* Records for the exercise:

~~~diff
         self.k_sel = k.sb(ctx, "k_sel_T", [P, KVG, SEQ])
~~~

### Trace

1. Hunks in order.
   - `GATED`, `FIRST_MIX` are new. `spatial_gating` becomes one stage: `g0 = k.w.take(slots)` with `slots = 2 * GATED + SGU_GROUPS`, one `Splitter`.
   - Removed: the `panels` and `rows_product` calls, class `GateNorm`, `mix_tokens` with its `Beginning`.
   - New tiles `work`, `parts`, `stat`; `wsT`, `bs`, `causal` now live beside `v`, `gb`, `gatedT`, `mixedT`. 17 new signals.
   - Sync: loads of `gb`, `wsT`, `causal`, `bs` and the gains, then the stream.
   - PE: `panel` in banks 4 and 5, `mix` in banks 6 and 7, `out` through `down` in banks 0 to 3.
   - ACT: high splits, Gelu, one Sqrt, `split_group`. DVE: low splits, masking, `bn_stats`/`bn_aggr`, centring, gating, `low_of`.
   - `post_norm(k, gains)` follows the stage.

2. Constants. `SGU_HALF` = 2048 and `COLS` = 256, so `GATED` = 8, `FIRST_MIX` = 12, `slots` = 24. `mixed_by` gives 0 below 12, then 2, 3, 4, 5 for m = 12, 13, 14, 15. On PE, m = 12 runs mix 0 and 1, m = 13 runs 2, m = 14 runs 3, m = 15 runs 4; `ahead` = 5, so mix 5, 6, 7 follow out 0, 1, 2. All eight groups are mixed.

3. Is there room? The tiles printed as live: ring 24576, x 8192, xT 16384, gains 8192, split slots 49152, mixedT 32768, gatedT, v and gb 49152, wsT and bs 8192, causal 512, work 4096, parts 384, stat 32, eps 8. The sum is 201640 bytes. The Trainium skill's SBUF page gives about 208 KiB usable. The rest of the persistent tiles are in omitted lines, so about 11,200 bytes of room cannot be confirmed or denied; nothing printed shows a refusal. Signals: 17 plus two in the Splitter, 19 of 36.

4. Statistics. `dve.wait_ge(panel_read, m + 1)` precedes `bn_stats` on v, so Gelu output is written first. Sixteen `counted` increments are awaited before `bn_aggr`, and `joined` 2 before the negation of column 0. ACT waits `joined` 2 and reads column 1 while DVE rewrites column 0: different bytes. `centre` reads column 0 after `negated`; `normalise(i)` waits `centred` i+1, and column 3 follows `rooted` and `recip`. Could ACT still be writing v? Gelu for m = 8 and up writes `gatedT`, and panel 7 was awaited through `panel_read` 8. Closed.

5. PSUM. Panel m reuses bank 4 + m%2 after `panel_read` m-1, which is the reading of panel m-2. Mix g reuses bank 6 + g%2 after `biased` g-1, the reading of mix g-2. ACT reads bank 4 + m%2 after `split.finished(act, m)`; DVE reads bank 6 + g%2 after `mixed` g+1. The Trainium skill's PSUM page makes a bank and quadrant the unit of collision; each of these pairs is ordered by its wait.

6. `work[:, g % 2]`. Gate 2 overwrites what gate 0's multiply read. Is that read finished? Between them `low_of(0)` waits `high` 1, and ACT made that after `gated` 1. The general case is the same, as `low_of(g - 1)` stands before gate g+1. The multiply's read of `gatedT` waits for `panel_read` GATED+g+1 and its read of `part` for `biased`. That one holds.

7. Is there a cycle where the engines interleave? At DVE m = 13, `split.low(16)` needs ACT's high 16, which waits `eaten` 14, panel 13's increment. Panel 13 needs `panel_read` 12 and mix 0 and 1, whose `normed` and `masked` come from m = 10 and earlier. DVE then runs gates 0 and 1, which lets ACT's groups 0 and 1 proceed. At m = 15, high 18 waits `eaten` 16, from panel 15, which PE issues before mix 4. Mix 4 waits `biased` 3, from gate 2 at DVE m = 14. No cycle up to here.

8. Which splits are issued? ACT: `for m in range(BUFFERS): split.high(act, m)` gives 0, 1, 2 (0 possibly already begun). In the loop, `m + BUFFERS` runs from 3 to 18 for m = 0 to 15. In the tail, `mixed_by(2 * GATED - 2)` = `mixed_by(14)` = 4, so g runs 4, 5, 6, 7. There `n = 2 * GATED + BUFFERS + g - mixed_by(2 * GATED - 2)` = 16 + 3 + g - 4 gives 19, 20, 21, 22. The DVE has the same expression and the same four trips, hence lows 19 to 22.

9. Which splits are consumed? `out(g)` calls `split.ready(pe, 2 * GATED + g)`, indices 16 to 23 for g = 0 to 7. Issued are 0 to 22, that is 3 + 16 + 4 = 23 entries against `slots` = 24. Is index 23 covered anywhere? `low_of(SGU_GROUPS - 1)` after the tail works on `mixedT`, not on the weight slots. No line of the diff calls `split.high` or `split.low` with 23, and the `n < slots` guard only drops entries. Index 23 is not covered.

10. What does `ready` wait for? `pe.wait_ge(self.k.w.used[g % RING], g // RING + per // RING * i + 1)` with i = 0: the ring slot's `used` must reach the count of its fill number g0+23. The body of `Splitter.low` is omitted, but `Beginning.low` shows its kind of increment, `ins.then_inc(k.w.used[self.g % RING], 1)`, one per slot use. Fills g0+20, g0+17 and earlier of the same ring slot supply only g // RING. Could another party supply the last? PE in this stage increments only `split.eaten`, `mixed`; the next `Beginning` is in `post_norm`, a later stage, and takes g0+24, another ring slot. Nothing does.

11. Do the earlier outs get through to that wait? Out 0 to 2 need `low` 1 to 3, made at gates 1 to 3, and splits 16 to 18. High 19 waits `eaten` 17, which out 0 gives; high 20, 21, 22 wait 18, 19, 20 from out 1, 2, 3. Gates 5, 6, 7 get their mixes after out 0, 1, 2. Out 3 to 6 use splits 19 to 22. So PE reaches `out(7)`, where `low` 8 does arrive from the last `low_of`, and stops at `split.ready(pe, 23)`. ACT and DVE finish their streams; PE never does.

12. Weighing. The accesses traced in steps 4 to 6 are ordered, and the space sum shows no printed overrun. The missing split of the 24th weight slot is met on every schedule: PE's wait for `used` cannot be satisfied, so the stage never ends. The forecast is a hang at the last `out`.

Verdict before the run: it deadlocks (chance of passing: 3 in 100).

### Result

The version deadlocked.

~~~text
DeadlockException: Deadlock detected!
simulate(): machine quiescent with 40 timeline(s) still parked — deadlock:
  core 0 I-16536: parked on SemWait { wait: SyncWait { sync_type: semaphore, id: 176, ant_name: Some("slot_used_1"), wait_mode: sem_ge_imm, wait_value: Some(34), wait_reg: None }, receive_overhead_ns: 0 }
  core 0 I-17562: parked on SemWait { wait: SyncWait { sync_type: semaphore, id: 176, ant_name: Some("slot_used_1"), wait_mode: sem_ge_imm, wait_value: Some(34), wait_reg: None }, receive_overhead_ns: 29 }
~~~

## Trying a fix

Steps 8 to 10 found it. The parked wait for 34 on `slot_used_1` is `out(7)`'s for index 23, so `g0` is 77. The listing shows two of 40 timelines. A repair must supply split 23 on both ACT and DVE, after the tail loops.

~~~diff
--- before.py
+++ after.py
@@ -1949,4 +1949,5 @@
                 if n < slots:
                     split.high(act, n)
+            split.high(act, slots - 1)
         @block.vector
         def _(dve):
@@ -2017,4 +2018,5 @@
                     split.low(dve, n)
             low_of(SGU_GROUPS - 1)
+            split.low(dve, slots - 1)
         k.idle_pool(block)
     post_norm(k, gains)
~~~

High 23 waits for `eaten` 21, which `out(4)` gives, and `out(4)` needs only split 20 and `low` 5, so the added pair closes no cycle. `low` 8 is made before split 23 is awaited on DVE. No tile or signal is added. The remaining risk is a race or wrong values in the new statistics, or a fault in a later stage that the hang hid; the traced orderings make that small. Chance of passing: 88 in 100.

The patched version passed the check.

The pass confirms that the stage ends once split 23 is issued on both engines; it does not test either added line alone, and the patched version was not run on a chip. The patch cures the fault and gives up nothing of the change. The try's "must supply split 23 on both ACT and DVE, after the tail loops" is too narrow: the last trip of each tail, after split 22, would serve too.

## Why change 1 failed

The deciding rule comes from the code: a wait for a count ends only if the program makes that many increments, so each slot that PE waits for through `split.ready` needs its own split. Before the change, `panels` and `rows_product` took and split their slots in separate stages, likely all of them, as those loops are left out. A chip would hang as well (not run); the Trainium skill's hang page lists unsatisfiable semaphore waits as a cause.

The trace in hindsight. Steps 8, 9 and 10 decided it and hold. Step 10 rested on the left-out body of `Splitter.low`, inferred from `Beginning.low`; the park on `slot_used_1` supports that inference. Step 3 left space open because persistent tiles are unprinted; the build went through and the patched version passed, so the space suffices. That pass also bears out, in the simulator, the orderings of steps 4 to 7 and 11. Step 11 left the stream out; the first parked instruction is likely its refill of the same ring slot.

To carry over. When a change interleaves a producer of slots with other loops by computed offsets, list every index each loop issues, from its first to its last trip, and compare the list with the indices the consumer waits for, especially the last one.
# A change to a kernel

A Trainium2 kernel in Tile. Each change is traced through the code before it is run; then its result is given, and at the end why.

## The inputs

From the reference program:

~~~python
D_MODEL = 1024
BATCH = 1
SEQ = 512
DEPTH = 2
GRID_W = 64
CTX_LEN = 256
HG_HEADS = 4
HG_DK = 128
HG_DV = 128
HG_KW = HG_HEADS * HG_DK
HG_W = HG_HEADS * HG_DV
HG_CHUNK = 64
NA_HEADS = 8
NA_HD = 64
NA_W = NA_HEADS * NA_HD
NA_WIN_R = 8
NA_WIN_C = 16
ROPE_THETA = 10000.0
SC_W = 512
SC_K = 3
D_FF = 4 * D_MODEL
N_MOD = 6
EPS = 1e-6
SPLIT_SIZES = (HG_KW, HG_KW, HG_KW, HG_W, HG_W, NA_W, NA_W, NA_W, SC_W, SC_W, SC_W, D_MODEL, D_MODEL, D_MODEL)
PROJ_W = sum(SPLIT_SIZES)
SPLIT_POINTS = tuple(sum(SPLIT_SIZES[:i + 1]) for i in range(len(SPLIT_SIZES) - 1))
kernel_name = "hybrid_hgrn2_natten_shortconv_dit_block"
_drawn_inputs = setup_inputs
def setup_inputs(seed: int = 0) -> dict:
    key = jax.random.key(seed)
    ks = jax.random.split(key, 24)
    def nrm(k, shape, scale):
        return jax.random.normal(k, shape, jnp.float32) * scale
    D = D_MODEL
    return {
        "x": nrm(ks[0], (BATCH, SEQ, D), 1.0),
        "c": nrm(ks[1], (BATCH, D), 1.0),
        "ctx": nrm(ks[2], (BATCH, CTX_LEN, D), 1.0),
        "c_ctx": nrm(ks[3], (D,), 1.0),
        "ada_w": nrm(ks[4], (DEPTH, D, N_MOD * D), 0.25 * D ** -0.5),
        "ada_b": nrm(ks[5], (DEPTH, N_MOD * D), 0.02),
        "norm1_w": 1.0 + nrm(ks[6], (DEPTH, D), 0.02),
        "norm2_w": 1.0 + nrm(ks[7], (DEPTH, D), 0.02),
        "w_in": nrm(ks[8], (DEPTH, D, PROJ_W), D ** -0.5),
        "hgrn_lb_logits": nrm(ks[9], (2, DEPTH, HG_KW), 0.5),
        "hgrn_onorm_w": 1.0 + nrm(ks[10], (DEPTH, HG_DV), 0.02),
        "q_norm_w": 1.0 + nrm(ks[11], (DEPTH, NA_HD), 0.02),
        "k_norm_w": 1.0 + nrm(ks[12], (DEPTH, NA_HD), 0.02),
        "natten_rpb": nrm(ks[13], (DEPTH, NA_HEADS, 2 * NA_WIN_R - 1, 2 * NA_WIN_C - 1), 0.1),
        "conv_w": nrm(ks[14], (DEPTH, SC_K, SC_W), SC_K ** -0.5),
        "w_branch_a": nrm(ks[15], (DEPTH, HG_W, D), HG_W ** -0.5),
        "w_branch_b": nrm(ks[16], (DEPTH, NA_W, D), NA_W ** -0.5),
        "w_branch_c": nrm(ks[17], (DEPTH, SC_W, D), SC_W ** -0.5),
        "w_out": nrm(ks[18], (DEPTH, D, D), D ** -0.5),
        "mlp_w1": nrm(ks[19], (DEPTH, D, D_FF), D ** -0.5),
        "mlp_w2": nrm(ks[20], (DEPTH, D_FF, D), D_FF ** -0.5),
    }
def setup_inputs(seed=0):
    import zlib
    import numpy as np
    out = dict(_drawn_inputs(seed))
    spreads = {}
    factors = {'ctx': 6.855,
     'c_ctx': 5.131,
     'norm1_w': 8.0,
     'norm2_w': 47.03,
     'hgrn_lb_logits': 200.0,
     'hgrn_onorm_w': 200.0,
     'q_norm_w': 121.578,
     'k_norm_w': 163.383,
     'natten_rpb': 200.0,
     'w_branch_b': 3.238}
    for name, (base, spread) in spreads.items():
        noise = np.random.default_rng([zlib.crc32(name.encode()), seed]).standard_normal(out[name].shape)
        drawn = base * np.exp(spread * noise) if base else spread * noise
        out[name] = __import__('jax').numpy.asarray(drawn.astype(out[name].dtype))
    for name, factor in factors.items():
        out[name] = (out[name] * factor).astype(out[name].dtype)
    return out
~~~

* Exercise prompt:
Once the line with "- Removed: the" is found in the records above, print exactly that line and every line after it through the line with "follows the stage.".

* Output below:
   - Removed: the `panels` and `rows_product` calls, class `GateNorm`, `mix_tokens` with its `Beginning`.
   - New tiles `work`, `parts`, `stat`; `wsT`, `bs`, `causal` now live beside `v`, `gb`, `gatedT`, `mixedT`. 17 new signals.
   - Sync: loads of `gb`, `wsT`, `causal`, `bs` and the gains, then the stream.
   - PE: `panel` in banks 4 and 5, `mix` in banks 6 and 7, `out` through `down` in banks 0 to 3.
   - ACT: high splits, Gelu, one Sqrt, `split_group`. DVE: low splits, masking, `bn_stats`/`bn_aggr`, centring, gating, `low_of`.
   - `post_norm(k, gains)` follows the stage.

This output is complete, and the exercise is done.